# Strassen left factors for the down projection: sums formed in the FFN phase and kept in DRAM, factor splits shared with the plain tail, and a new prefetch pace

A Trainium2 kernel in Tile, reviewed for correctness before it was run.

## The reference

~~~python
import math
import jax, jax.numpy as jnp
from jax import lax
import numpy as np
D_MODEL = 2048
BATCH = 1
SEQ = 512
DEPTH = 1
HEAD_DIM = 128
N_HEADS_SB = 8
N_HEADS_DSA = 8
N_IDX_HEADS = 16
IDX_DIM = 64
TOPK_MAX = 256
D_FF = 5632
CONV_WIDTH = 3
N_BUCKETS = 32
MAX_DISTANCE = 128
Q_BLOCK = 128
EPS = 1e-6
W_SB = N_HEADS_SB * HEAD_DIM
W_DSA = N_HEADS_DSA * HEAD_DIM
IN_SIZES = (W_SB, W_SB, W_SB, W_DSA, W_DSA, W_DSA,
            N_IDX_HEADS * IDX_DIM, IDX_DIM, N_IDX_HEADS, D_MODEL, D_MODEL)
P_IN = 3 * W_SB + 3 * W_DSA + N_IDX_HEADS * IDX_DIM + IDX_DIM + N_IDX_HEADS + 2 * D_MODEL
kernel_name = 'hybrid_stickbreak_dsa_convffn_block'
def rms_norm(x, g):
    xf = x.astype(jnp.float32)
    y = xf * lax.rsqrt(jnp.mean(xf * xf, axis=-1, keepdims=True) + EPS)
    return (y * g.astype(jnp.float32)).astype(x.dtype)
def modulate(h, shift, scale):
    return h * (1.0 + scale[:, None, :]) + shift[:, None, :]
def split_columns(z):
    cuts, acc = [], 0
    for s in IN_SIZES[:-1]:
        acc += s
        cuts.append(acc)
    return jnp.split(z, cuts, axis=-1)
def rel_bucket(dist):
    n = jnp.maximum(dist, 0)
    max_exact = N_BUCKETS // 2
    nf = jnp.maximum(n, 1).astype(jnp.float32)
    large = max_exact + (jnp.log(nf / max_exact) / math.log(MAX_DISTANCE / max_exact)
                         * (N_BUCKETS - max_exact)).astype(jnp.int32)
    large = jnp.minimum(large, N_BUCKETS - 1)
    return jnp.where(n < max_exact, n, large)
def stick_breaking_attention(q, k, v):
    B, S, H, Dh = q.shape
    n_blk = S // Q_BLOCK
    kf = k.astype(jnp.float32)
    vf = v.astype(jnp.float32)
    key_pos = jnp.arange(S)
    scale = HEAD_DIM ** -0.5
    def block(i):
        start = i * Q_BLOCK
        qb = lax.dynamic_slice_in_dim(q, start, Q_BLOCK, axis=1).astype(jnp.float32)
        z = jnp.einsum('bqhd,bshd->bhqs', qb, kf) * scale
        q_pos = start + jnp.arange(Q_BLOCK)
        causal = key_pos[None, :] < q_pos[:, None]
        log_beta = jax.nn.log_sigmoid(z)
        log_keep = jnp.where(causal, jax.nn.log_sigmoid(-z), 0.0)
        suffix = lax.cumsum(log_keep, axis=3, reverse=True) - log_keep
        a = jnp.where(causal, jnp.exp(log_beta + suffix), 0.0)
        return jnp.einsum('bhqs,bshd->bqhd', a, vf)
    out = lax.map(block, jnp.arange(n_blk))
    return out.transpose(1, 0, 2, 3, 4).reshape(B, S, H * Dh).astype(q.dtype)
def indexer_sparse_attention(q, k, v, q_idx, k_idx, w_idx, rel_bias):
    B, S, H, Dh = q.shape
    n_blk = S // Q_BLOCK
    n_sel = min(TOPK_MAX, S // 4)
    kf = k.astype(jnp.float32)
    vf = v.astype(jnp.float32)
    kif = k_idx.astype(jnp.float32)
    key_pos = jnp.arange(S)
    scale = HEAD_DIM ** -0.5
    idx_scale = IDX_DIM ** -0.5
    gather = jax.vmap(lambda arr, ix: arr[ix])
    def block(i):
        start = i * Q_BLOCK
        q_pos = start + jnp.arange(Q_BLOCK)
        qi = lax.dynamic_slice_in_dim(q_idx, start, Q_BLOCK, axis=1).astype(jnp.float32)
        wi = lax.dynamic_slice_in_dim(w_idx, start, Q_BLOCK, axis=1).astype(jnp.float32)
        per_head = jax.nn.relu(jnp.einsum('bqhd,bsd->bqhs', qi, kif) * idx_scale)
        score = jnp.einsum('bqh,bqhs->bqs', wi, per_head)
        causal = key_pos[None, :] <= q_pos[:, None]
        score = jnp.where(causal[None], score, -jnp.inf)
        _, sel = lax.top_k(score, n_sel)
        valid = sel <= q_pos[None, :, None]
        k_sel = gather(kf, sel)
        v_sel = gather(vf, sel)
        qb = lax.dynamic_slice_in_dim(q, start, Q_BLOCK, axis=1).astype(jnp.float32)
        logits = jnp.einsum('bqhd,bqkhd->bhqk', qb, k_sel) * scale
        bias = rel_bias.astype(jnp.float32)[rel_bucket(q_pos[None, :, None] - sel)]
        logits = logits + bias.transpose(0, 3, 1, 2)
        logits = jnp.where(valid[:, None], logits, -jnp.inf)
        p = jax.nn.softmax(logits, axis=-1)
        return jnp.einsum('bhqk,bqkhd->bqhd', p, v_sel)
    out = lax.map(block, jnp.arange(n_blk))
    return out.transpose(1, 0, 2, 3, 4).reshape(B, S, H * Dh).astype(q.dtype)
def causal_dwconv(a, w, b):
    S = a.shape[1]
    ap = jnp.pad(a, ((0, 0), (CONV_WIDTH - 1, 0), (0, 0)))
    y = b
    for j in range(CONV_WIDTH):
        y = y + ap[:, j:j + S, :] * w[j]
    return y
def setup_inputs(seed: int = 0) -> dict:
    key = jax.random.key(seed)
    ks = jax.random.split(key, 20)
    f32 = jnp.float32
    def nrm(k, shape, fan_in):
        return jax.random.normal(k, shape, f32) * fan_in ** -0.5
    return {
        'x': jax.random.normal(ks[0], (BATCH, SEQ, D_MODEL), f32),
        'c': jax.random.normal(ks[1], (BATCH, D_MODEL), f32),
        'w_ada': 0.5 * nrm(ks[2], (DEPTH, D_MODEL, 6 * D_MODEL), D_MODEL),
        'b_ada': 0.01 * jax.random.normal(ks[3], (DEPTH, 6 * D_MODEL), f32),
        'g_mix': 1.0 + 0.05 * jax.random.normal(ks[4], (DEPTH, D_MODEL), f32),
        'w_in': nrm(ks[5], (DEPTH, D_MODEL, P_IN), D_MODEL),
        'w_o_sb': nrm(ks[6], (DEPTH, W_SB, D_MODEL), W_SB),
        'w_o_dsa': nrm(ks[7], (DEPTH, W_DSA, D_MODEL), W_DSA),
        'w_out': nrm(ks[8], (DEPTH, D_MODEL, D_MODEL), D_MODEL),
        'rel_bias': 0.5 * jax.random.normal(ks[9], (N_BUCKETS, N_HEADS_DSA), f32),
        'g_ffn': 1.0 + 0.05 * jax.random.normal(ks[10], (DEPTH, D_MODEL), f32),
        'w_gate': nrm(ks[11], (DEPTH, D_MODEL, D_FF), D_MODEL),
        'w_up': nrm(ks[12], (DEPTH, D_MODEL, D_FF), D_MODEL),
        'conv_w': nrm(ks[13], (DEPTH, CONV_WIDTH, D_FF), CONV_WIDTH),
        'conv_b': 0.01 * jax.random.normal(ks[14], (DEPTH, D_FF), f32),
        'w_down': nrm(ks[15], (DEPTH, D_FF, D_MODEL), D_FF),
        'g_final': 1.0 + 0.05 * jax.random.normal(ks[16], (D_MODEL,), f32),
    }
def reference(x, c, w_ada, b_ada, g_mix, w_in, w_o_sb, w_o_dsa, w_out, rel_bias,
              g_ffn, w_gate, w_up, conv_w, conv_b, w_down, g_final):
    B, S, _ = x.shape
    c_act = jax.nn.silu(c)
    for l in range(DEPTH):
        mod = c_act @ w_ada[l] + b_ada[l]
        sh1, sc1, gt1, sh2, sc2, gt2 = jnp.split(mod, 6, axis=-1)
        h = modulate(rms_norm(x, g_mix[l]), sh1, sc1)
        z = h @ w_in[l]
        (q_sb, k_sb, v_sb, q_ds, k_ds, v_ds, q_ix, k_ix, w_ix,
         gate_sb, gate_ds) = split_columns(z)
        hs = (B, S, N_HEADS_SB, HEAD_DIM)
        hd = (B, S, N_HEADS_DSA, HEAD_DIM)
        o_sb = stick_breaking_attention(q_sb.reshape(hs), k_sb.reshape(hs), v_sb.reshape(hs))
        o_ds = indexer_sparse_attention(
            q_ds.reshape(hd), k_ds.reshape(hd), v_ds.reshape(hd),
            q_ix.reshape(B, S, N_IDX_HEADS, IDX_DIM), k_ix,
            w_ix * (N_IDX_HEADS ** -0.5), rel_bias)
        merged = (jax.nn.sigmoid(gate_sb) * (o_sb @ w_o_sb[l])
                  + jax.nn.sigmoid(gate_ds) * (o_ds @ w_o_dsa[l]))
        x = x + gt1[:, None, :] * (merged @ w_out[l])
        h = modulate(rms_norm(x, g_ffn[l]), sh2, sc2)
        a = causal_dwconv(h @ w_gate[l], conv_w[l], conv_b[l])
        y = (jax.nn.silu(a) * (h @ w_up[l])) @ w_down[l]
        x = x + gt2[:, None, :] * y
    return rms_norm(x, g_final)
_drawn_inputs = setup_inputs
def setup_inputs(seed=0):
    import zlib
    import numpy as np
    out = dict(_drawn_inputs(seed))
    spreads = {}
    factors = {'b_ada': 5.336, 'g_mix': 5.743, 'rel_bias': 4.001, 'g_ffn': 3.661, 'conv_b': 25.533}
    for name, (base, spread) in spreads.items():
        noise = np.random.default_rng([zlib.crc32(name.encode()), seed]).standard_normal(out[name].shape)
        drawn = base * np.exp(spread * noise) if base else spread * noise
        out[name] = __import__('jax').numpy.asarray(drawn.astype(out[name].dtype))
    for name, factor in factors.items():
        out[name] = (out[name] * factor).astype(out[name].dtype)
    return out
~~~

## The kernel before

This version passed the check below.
_ _ _
▸ **Task description**: Return the lines containing "score", taking each one from the listing.

▸ **Answer box**:
        score = jnp.einsum('bqh,bqhs->bqs', wi, per_head)
        score = jnp.where(causal[None], score, -jnp.inf)
        _, sel = lax.top_k(score, n_sel)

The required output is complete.